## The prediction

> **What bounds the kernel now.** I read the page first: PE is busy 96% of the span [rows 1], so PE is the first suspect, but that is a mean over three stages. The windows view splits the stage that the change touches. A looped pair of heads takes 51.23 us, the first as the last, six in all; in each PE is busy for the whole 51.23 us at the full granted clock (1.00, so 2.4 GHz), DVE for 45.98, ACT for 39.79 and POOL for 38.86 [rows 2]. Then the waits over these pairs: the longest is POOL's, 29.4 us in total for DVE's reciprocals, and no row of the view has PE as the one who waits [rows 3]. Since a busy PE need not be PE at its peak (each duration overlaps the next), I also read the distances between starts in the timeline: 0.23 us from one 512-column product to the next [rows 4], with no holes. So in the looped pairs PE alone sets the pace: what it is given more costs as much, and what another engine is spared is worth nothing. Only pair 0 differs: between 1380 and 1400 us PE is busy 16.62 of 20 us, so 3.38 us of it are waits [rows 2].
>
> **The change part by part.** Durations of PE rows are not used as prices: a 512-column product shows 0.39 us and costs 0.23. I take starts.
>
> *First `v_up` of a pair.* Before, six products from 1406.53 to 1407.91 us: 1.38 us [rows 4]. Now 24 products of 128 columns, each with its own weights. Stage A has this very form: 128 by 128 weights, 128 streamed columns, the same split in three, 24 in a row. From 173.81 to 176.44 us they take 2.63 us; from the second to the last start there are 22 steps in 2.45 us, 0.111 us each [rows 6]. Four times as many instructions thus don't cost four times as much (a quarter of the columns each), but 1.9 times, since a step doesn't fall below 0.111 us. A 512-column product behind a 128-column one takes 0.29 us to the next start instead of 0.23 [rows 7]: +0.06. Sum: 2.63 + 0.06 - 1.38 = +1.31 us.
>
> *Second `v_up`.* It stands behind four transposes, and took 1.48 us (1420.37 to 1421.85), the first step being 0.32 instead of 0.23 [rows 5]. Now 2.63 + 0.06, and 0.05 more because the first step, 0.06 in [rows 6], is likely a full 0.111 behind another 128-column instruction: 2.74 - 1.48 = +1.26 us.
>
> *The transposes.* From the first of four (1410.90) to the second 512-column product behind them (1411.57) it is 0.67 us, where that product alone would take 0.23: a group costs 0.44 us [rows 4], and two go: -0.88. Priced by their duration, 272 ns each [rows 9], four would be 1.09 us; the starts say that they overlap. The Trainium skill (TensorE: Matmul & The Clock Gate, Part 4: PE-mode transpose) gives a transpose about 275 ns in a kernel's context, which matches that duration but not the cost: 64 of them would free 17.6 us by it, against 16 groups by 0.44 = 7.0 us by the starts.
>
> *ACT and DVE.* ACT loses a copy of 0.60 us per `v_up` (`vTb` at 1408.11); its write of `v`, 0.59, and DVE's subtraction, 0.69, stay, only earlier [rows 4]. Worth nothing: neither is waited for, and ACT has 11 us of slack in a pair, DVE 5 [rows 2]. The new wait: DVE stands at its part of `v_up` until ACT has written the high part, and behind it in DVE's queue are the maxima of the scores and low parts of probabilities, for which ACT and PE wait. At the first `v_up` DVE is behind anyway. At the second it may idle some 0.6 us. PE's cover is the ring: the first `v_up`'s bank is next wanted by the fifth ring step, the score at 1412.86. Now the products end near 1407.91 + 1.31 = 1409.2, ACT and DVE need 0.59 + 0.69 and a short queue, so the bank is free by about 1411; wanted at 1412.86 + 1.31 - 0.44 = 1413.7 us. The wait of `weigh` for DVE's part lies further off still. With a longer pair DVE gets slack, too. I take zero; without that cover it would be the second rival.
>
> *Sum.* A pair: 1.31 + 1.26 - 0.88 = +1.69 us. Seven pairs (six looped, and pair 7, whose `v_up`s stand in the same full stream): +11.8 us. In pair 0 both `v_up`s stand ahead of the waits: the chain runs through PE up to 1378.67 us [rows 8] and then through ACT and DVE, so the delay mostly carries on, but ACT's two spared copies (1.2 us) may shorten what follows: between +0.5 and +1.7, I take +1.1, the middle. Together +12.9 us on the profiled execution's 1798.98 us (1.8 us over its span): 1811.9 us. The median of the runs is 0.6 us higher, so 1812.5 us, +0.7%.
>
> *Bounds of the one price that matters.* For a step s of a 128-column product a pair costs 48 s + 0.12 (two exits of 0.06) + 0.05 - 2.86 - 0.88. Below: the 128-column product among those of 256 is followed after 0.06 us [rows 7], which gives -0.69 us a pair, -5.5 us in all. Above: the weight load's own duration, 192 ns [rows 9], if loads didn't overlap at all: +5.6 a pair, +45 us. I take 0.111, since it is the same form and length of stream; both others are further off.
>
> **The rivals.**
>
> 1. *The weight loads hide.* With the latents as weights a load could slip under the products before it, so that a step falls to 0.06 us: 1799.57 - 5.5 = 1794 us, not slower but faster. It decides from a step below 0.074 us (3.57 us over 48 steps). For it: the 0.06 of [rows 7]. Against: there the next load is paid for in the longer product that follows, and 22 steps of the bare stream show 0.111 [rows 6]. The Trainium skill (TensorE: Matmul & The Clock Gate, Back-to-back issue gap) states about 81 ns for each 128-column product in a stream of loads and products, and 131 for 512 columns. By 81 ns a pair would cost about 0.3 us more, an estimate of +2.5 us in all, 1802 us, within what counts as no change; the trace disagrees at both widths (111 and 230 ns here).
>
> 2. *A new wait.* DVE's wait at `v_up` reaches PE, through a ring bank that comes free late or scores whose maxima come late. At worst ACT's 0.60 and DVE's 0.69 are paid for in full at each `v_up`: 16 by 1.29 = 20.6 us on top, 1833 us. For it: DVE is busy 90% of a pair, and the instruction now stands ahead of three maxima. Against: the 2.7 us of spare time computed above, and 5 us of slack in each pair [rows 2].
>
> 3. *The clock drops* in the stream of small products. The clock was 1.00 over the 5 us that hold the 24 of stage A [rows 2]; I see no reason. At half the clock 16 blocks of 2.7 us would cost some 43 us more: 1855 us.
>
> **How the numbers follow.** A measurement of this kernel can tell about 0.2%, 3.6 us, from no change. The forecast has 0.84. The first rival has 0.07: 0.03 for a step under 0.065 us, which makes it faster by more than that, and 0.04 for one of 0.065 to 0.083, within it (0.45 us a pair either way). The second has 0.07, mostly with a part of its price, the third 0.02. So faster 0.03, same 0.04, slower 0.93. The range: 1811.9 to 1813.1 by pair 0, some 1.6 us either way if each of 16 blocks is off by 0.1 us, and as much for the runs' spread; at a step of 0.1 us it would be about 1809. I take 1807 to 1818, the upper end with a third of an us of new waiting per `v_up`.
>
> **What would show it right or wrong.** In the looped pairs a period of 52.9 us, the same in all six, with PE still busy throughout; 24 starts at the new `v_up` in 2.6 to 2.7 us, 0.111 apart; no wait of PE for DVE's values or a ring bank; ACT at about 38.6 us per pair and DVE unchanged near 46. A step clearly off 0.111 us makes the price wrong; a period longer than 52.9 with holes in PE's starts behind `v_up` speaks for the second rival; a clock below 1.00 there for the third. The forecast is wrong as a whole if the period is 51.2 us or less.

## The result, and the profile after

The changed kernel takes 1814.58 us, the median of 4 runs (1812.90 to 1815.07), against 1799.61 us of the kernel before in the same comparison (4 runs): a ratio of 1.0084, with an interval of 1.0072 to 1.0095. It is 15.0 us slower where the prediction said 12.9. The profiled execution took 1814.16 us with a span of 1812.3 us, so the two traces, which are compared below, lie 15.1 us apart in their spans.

PROBLEM DETAILS:
Your task is to reproduce the records in full, without any alteration.

WRITTEN RESPONSE:
## The prediction

> **What bounds the kernel now.** I read the page first: PE is busy 96% of the span [rows 1], so PE is the first suspect, but that is a mean over three stages. The windows view splits the stage that the change touches. A looped pair of heads takes 51.23 us, the first as the last, six in all; in each PE is busy for the whole 51.23 us at the full granted clock (1.00, so 2.4 GHz), DVE for 45.98, ACT for 39.79 and POOL for 38.86 [rows 2]. Then the waits over these pairs: the longest is POOL's, 29.4 us in total for DVE's reciprocals, and no row of the view has PE as the one who waits [rows 3]. Since a busy PE need not be PE at its peak (each duration overlaps the next), I also read the distances between starts in the timeline: 0.23 us from one 512-column product to the next [rows 4], with no holes. So in the looped pairs PE alone sets the pace: what it is given more costs as much, and what another engine is spared is worth nothing. Only pair 0 differs: between 1380 and 1400 us PE is busy 16.62 of 20 us, so 3.38 us of it are waits [rows 2].
>
> **The change part by part.** Durations of PE rows are not used as prices: a 512-column product shows 0.39 us and costs 0.23. I take starts.
>
> *First `v_up` of a pair.* Before, six products from 1406.53 to 1407.91 us: 1.38 us [rows 4]. Now 24 products of 128 columns, each with its own weights. Stage A has this very form: 128 by 128 weights, 128 streamed columns, the same split in three, 24 in a row. From 173.81 to 176.44 us they take 2.63 us; from the second to the last start there are 22 steps in 2.45 us, 0.111 us each [rows 6]. Four times as many instructions thus don't cost four times as much (a quarter of the columns each), but 1.9 times, since a step doesn't fall below 0.111 us. A 512-column product behind a 128-column one takes 0.29 us to the next start instead of 0.23 [rows 7]: +0.06. Sum: 2.63 + 0.06 - 1.38 = +1.31 us.
>
> *Second `v_up`.* It stands behind four transposes, and took 1.48 us (1420.37 to 1421.85), the first step being 0.32 instead of 0.23 [rows 5]. Now 2.63 + 0.06, and 0.05 more because the first step, 0.06 in [rows 6], is likely a full 0.111 behind another 128-column instruction: 2.74 - 1.48 = +1.26 us.
>
> *The transposes.* From the first of four (1410.90) to the second 512-column product behind them (1411.57) it is 0.67 us, where that product alone would take 0.23: a group costs 0.44 us [rows 4], and two go: -0.88. Priced by their duration, 272 ns each [rows 9], four would be 1.09 us; the starts say that they overlap. The Trainium skill (TensorE: Matmul & The Clock Gate, Part 4: PE-mode transpose) gives a transpose about 275 ns in a kernel's context, which matches that duration but not the cost: 64 of them would free 17.6 us by it, against 16 groups by 0.44 = 7.0 us by the starts.
>
> *ACT and DVE.* ACT loses a copy of 0.60 us per `v_up` (`vTb` at 1408.11); its write of `v`, 0.59, and DVE's subtraction, 0.69, stay, only earlier [rows 4]. Worth nothing: neither is waited for, and ACT has 11 us of slack in a pair, DVE 5 [rows 2]. The new wait: DVE stands at its part of `v_up` until ACT has written the high part, and behind it in DVE's queue are the maxima of the scores and low parts of probabilities, for which ACT and PE wait. At the first `v_up` DVE is behind anyway. At the second it may idle some 0.6 us. PE's cover is the ring: the first `v_up`'s bank is next wanted by the fifth ring step, the score at 1412.86. Now the products end near 1407.91 + 1.31 = 1409.2, ACT and DVE need 0.59 + 0.69 and a short queue, so the bank is free by about 1411; wanted at 1412.86 + 1.31 - 0.44 = 1413.7 us. The wait of `weigh` for DVE's part lies further off still. With a longer pair DVE gets slack, too. I take zero; without that cover it would be the second rival.
>
> *Sum.* A pair: 1.31 + 1.26 - 0.88 = +1.69 us. Seven pairs (six looped, and pair 7, whose `v_up`s stand in the same full stream): +11.8 us. In pair 0 both `v_up`s stand ahead of the waits: the chain runs through PE up to 1378.67 us [rows 8] and then through ACT and DVE, so the delay mostly carries on, but ACT's two spared copies (1.2 us) may shorten what follows: between +0.5 and +1.7, I take +1.1, the middle. Together +12.9 us on the profiled execution's 1798.98 us (1.8 us over its span): 1811.9 us. The median of the runs is 0.6 us higher, so 1812.5 us, +0.7%.
>
> *Bounds of the one price that matters.* For a step s of a 128-column product a pair costs 48 s + 0.12 (two exits of 0.06) + 0.05 - 2.86 - 0.88. Below: the 128-column product among those of 256 is followed after 0.06 us [rows 7], which gives -0.69 us a pair, -5.5 us in all. Above: the weight load's own duration, 192 ns [rows 9], if loads didn't overlap at all: +5.6 a pair, +45 us. I take 0.111, since it is the same form and length of stream; both others are further off.
>
> **The rivals.**
>
> 1. *The weight loads hide.* With the latents as weights a load could slip under the products before it, so that a step falls to 0.06 us: 1799.57 - 5.5 = 1794 us, not slower but faster. It decides from a step below 0.074 us (3.57 us over 48 steps). For it: the 0.06 of [rows 7]. Against: there the next load is paid for in the longer product that follows, and 22 steps of the bare stream show 0.111 [rows 6]. The Trainium skill (TensorE: Matmul & The Clock Gate, Back-to-back issue gap) states about 81 ns for each 128-column product in a stream of loads and products, and 131 for 512 columns. By 81 ns a pair would cost about 0.3 us more, an estimate of +2.5 us in all, 1802 us, within what counts as no change; the trace disagrees at both widths (111 and 230 ns here).
>
> 2. *A new wait.* DVE's wait at `v_up` reaches PE, through a ring bank that comes free late or scores whose maxima come late. At worst ACT's 0.60 and DVE's 0.69 are paid for in full at each `v_up`: 16 by 1.29 = 20.6 us on top, 1833 us. For it: DVE is busy 90% of a pair, and the instruction now stands ahead of three maxima. Against: the 2.7 us of spare time computed above, and 5 us of slack in each pair [rows 2].
>
> 3. *The clock drops* in the stream of small products. The clock was 1.00 over the 5 us that hold the 24 of stage A [rows 2]; I see no reason. At half the clock 16 blocks of 2.7 us would cost some 43 us more: 1855 us.
>
> **How the numbers follow.** A measurement of this kernel can tell about 0.2%, 3.6 us, from no change. The forecast has 0.84. The first rival has 0.07: 0.03 for a step under 0.065 us, which makes it faster by more than that, and 0.04 for one of 0.065 to 0.083, within it (0.45 us a pair either way). The second has 0.07, mostly with a part of its price, the third 0.02. So faster 0.03, same 0.04, slower 0.93. The range: 1811.9 to 1813.1 by pair 0, some 1.6 us either way if each of 16 blocks is off by 0.1 us, and as much for the runs' spread; at a step of 0.1 us it would be about 1809. I take 1807 to 1818, the upper end with a third of an us of new waiting per `v_up`.
>
> **What would show it right or wrong.** In the looped pairs a period of 52.9 us, the same in all six, with PE still busy throughout; 24 starts at the new `v_up` in 2.6 to 2.7 us, 0.111 apart; no wait of PE for DVE's values or a ring bank; ACT at about 38.6 us per pair and DVE unchanged near 46. A step clearly off 0.111 us makes the price wrong; a period longer than 52.9 with holes in PE's starts behind `v_up` speaks for the second rival; a clock below 1.00 there for the third. The forecast is wrong as a whole if the period is 51.2 us or less.

## The result, and the profile after

The changed kernel takes 1814.58 us, the median of 4 runs (1812.90 to 1815.07), against 1799.61 us of the kernel before in the same comparison (4 runs): a ratio of 1.0084, with an interval of 1.0072 to 1.0095. It is 15.0 us slower where the prediction said 12.9. The profiled execution took 1814.16 us with a span of 1812.3 us, so the two traces, which are compared below, lie 15.1 us apart in their spans.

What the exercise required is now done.